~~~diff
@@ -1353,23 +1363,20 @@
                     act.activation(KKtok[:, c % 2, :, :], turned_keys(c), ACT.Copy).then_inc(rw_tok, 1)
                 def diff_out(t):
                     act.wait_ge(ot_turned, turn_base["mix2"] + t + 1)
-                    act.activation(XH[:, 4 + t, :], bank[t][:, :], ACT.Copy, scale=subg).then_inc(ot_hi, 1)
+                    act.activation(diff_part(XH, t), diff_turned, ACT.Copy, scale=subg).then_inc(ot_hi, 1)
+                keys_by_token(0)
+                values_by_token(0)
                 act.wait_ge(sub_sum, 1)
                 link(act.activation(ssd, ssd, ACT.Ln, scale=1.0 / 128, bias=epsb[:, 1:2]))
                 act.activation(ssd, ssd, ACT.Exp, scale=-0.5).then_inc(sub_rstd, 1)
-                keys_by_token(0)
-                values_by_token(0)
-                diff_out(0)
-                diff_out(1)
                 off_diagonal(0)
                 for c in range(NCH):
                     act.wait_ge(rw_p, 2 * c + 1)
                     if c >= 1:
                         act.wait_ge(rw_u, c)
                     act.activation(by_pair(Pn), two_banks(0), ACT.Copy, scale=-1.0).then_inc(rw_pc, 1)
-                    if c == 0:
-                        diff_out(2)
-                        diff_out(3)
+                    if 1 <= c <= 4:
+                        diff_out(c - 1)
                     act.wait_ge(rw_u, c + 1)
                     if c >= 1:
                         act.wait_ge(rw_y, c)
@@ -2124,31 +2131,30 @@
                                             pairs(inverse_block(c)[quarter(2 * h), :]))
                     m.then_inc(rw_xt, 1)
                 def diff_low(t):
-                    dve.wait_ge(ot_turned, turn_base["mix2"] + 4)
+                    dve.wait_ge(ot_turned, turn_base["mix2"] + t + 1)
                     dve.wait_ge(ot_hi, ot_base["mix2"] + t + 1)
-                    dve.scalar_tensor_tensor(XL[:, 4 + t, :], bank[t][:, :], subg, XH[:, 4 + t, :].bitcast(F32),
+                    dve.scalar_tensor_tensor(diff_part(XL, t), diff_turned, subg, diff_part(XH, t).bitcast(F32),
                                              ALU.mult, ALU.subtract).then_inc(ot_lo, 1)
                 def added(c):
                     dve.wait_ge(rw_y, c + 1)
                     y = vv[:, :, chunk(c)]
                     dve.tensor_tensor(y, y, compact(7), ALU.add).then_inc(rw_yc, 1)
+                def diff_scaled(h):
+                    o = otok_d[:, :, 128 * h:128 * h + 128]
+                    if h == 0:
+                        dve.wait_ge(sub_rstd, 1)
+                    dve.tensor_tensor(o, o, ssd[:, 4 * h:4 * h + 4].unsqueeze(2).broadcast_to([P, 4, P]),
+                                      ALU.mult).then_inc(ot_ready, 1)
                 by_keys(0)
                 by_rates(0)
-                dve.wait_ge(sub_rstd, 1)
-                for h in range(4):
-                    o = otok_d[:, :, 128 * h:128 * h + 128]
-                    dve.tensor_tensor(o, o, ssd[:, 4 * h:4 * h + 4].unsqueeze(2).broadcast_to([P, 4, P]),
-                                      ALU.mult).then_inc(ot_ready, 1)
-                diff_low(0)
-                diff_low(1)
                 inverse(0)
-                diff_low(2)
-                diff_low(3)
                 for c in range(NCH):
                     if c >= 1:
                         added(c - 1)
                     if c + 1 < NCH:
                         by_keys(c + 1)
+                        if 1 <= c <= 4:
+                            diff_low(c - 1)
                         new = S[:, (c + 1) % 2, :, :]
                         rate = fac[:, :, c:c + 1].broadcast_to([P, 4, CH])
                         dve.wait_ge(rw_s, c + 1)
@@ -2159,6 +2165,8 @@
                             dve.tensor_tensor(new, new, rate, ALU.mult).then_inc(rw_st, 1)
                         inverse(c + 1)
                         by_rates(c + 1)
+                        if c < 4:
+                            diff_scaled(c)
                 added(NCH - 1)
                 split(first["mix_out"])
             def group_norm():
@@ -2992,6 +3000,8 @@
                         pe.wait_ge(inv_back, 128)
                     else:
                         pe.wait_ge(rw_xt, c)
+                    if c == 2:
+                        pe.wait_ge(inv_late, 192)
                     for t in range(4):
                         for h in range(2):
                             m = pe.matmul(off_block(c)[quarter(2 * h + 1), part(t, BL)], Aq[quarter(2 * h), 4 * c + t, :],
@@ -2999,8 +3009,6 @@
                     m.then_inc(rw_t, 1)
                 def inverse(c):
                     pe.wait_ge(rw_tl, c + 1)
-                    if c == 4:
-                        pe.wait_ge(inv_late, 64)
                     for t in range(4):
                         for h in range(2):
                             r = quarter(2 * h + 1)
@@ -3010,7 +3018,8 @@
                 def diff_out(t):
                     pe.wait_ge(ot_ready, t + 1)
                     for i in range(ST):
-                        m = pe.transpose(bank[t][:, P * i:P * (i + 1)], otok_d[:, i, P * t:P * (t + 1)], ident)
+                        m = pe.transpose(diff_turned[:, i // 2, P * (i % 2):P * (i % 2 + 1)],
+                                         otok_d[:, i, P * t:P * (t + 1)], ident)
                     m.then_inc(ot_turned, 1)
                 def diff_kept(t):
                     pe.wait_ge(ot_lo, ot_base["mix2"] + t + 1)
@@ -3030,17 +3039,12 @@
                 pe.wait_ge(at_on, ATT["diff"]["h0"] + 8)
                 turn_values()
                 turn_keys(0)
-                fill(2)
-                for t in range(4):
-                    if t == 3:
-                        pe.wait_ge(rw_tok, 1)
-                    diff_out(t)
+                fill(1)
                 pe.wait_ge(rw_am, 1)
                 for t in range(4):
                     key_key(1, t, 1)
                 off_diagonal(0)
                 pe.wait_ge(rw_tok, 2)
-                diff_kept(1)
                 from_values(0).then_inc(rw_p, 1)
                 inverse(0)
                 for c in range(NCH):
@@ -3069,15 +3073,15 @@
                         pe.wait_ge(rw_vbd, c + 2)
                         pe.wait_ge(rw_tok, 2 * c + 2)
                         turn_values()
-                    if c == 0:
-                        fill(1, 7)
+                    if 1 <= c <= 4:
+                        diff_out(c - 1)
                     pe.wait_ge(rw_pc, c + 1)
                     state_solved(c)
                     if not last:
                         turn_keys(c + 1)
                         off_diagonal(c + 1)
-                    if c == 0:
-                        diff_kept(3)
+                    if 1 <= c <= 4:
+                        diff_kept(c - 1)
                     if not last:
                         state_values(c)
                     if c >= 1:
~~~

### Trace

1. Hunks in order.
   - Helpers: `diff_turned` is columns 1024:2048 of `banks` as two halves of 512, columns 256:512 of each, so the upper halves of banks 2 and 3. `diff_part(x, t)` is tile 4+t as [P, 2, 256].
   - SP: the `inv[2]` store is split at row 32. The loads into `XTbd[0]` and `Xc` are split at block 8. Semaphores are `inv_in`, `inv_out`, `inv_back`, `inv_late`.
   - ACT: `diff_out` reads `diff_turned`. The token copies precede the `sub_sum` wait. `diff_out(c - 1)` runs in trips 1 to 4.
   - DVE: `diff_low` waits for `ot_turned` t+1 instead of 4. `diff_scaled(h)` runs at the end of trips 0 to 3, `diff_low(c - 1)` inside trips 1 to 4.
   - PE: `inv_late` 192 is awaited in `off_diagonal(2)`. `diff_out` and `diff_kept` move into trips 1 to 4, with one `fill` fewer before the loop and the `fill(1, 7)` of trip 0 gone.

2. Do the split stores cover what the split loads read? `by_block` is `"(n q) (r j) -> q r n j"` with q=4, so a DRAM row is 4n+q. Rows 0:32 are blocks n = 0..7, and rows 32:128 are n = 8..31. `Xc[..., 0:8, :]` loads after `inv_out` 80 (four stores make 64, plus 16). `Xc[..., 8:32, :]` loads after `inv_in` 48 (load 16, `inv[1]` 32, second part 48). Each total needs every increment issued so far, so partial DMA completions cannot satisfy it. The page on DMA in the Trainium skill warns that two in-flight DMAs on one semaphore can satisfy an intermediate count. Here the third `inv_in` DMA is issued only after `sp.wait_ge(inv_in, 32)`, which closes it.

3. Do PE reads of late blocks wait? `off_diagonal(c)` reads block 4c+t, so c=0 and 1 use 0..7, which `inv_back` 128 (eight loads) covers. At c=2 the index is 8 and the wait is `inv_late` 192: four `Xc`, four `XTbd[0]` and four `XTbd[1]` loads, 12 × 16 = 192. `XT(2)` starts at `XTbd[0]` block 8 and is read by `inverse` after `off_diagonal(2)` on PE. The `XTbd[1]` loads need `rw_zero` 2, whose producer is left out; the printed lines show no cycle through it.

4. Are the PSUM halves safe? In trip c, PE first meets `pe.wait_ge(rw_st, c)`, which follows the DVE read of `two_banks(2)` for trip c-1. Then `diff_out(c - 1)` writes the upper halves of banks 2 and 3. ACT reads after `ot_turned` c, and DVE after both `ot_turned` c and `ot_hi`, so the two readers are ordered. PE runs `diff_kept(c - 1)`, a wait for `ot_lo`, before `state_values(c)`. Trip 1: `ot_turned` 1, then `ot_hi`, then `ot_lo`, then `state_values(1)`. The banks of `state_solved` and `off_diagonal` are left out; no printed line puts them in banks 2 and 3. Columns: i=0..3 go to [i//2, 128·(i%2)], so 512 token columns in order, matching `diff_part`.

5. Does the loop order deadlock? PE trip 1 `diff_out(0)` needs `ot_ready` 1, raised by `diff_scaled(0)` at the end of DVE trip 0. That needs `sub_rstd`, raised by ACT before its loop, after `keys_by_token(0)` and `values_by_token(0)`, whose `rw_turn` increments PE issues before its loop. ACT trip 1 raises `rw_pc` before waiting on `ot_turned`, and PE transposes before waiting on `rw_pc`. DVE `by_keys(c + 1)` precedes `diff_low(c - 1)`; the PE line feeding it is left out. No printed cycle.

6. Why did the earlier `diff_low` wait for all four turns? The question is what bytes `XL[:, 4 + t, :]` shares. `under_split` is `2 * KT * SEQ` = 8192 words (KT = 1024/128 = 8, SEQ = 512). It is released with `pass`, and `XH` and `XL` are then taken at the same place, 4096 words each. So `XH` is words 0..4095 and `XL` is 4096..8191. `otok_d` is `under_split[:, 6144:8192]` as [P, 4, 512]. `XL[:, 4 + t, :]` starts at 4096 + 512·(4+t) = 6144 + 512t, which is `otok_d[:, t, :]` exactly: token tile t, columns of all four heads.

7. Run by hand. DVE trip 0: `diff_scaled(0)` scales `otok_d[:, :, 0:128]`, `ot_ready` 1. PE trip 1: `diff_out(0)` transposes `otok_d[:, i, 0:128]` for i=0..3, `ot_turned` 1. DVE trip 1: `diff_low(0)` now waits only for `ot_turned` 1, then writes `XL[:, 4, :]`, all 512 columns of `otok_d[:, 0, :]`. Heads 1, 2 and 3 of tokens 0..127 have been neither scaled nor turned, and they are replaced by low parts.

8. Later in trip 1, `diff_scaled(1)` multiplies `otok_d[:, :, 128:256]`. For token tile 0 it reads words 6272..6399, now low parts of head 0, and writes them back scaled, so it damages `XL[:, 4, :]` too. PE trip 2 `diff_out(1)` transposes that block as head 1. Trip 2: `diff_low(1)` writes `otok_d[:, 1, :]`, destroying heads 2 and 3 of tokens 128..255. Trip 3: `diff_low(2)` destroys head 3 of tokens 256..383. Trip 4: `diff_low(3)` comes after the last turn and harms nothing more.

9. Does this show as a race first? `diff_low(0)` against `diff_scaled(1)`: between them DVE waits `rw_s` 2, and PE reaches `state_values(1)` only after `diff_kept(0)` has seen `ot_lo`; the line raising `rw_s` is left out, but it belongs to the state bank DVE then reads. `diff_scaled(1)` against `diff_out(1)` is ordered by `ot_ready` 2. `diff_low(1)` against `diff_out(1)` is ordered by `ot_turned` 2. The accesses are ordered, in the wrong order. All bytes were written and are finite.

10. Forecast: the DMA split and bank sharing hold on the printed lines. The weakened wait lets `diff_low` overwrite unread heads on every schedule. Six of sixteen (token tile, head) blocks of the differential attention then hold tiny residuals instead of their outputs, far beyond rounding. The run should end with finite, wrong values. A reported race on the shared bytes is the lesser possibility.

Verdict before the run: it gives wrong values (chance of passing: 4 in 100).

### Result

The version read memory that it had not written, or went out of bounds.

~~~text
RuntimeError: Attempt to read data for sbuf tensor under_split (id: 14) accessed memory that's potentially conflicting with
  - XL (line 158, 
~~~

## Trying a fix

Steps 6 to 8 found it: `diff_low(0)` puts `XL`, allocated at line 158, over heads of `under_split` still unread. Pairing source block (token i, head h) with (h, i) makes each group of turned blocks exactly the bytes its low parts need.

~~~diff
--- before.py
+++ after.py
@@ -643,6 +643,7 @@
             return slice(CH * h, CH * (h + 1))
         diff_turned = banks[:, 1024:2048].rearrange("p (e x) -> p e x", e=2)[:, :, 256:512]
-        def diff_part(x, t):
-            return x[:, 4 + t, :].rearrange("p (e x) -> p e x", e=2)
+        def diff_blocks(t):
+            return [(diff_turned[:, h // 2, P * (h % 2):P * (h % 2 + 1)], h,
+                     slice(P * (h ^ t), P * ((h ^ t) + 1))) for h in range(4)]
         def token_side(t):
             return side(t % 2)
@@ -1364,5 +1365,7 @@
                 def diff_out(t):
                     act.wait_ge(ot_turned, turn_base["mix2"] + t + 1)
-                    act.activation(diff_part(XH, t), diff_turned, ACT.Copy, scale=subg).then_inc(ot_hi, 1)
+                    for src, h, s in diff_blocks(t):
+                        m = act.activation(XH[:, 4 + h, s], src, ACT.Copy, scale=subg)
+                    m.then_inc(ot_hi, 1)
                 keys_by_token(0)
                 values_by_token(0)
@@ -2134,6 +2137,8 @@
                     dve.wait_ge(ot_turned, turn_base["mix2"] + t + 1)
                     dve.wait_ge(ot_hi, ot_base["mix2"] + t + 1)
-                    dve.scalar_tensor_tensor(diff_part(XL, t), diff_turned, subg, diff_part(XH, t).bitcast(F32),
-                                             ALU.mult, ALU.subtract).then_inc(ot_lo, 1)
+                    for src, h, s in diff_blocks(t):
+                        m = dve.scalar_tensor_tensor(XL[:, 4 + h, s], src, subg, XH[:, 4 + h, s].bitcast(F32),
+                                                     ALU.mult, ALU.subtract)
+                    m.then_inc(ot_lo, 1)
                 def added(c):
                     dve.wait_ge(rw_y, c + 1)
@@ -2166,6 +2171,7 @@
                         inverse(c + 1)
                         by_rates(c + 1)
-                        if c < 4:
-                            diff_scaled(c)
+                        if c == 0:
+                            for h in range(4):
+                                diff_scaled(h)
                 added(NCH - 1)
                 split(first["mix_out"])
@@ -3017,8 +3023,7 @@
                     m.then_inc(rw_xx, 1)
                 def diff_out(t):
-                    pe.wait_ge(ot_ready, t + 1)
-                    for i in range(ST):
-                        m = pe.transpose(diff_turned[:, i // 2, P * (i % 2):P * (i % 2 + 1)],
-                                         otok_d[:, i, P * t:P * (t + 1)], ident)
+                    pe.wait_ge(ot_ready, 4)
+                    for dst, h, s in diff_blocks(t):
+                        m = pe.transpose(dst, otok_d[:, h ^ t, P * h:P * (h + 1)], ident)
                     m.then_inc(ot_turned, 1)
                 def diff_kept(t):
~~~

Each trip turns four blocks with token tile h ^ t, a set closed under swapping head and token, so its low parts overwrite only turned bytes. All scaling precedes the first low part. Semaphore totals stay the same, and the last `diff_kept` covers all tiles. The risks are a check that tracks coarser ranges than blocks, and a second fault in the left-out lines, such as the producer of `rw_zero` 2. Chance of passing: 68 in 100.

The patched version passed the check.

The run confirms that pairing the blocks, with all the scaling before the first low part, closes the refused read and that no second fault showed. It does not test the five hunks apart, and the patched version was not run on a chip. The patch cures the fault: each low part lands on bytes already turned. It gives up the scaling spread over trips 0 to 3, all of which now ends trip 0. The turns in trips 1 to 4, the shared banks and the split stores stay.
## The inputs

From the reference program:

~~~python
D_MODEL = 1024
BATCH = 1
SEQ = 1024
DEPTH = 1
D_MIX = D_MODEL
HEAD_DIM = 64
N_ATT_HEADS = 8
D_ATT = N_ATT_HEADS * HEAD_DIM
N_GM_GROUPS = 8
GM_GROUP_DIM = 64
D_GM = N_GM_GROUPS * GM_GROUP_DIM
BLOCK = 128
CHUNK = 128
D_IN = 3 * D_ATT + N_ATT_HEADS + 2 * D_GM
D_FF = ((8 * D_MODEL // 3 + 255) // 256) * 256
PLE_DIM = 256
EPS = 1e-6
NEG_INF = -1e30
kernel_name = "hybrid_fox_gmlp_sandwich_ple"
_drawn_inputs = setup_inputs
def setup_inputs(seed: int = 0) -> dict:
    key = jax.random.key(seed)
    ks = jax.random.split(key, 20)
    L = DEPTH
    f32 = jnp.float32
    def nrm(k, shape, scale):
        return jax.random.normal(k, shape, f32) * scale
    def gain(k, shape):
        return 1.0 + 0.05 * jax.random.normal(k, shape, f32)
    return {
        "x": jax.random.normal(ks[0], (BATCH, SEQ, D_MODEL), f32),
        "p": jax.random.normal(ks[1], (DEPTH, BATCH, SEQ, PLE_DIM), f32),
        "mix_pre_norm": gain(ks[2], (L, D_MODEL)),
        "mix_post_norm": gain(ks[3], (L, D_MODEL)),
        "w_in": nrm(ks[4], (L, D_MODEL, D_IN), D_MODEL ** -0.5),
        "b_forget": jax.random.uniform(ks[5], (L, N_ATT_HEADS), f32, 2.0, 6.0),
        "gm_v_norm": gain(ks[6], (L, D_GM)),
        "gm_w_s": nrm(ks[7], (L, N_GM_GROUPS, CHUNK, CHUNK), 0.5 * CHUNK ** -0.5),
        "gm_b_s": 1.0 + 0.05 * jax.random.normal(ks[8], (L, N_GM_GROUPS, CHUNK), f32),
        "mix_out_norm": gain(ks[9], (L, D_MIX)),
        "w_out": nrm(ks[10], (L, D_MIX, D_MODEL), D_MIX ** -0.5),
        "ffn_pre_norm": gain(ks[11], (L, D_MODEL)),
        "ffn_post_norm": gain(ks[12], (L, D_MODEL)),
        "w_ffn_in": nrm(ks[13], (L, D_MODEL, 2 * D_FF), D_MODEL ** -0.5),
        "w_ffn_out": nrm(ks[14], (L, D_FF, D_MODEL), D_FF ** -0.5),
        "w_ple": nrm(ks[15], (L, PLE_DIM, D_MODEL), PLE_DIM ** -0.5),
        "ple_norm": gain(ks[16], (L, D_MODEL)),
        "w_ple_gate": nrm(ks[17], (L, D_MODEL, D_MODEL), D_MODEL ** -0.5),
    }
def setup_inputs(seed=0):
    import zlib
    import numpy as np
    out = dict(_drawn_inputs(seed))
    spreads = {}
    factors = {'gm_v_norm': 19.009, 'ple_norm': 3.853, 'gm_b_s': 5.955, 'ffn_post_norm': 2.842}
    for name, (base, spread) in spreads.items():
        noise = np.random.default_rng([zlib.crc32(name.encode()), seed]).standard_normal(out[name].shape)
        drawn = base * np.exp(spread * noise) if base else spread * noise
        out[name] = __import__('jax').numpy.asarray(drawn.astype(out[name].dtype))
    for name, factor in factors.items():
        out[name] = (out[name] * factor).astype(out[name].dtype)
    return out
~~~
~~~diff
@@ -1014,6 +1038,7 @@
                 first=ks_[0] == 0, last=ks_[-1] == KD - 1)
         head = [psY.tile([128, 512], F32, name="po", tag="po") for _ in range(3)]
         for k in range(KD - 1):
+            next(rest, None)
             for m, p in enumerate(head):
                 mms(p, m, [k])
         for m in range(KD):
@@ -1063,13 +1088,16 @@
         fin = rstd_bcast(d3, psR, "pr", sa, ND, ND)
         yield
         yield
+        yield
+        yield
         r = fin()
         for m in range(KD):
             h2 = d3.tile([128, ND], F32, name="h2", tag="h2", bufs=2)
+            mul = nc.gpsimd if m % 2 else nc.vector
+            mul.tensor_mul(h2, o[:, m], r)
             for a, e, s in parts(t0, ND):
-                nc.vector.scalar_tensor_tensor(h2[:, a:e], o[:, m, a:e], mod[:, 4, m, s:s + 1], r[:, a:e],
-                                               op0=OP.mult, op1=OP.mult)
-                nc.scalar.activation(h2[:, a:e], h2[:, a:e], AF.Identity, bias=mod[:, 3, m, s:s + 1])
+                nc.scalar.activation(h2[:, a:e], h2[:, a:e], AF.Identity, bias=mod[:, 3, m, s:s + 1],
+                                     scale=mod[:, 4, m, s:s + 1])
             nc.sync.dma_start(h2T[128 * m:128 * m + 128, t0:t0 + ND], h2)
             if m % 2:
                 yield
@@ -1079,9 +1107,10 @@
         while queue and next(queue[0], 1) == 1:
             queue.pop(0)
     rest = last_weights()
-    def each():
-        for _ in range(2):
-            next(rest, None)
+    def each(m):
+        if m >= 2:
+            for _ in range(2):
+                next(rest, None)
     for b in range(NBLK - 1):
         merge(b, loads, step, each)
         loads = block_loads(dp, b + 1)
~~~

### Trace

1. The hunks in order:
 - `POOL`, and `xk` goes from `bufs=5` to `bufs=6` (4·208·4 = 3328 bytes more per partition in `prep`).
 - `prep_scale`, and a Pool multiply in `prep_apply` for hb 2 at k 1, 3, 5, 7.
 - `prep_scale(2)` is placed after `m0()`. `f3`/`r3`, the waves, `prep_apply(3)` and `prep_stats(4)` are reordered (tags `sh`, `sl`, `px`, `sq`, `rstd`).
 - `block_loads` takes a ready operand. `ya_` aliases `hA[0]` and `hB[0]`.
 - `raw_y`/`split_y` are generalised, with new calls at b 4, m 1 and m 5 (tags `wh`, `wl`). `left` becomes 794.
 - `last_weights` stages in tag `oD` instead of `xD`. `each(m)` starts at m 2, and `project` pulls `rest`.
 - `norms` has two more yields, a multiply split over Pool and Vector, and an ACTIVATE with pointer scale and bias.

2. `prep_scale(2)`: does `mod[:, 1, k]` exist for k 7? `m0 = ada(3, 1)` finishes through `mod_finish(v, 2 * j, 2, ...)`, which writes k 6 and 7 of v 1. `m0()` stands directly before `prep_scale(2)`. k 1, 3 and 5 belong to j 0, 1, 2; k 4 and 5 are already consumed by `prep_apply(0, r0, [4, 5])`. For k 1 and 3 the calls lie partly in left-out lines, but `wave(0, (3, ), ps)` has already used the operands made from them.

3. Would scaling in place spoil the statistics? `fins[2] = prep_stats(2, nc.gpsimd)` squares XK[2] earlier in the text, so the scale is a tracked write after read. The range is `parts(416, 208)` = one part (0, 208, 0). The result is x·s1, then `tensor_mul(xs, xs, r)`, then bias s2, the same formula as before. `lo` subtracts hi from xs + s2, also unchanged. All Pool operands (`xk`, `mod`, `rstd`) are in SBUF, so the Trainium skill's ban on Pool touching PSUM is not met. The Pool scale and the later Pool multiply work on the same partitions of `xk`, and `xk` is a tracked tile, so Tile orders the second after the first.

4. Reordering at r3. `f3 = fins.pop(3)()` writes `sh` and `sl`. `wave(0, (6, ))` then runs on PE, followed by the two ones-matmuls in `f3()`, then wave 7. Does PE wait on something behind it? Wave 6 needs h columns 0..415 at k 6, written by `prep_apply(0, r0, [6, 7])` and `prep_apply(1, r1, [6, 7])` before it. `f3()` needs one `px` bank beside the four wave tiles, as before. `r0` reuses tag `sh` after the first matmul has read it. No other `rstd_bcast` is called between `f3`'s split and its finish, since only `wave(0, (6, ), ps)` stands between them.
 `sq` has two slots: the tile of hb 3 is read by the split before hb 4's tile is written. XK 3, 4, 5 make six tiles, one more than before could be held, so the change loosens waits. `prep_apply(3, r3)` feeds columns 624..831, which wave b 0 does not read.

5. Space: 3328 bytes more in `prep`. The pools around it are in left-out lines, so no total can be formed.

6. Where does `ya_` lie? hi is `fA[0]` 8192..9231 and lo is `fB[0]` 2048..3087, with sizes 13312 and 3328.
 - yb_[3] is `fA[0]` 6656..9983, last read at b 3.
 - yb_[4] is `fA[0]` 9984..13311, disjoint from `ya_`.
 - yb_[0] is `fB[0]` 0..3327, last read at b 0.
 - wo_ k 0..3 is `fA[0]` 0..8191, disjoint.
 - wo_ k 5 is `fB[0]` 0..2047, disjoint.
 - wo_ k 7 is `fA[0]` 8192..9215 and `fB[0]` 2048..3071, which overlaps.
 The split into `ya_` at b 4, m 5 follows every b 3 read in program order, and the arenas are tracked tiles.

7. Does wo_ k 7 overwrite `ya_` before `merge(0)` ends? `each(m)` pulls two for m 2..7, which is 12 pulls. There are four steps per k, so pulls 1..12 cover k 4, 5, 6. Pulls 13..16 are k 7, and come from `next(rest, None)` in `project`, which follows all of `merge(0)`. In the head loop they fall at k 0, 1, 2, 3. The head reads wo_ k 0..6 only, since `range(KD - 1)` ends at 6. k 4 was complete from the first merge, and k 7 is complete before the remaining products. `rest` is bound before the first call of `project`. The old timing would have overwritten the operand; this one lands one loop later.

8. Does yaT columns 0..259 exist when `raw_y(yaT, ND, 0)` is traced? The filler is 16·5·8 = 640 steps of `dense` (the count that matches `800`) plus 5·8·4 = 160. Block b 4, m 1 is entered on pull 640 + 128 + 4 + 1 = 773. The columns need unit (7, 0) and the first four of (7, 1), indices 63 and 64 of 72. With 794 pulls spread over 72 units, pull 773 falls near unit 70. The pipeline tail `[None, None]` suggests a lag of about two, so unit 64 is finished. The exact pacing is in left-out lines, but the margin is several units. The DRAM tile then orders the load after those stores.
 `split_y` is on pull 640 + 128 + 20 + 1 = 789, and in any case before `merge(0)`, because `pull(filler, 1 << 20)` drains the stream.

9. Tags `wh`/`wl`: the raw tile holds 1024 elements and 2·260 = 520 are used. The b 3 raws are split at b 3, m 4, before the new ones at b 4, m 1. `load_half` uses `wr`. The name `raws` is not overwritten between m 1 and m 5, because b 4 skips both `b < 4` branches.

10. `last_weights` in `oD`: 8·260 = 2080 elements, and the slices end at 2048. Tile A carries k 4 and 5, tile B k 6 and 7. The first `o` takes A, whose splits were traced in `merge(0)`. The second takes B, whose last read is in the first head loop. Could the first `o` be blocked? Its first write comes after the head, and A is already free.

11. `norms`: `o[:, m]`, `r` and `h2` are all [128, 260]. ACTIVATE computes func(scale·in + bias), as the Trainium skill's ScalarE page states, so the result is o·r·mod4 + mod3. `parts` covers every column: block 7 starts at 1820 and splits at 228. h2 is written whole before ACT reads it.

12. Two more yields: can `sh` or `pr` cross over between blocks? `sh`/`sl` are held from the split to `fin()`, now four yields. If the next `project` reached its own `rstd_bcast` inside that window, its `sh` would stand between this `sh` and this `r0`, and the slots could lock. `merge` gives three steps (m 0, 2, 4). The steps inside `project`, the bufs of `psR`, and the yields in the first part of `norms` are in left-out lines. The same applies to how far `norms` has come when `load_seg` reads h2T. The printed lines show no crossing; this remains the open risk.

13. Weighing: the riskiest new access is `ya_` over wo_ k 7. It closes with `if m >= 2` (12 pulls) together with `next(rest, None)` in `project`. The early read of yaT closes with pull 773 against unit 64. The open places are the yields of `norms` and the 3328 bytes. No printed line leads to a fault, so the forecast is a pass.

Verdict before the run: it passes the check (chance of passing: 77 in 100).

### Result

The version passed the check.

........

▶ PROBLEM DETAILS
An exact copy of the lines above between the line holding "in trips 1 to 4." and the line holding "inside trips 1 to 4.", inclusive, is the whole answer.

▶ ANSWER
   - ACT: `diff_out` reads `diff_turned`. The token copies precede the `sub_sum` wait. `diff_out(c - 1)` runs in trips 1 to 4.
   - DVE: `diff_low` waits for `ot_turned` t+1 instead of 4. `diff_scaled(h)` runs at the end of trips 0 to 3, `diff_low(c - 1)` inside trips 1 to 4.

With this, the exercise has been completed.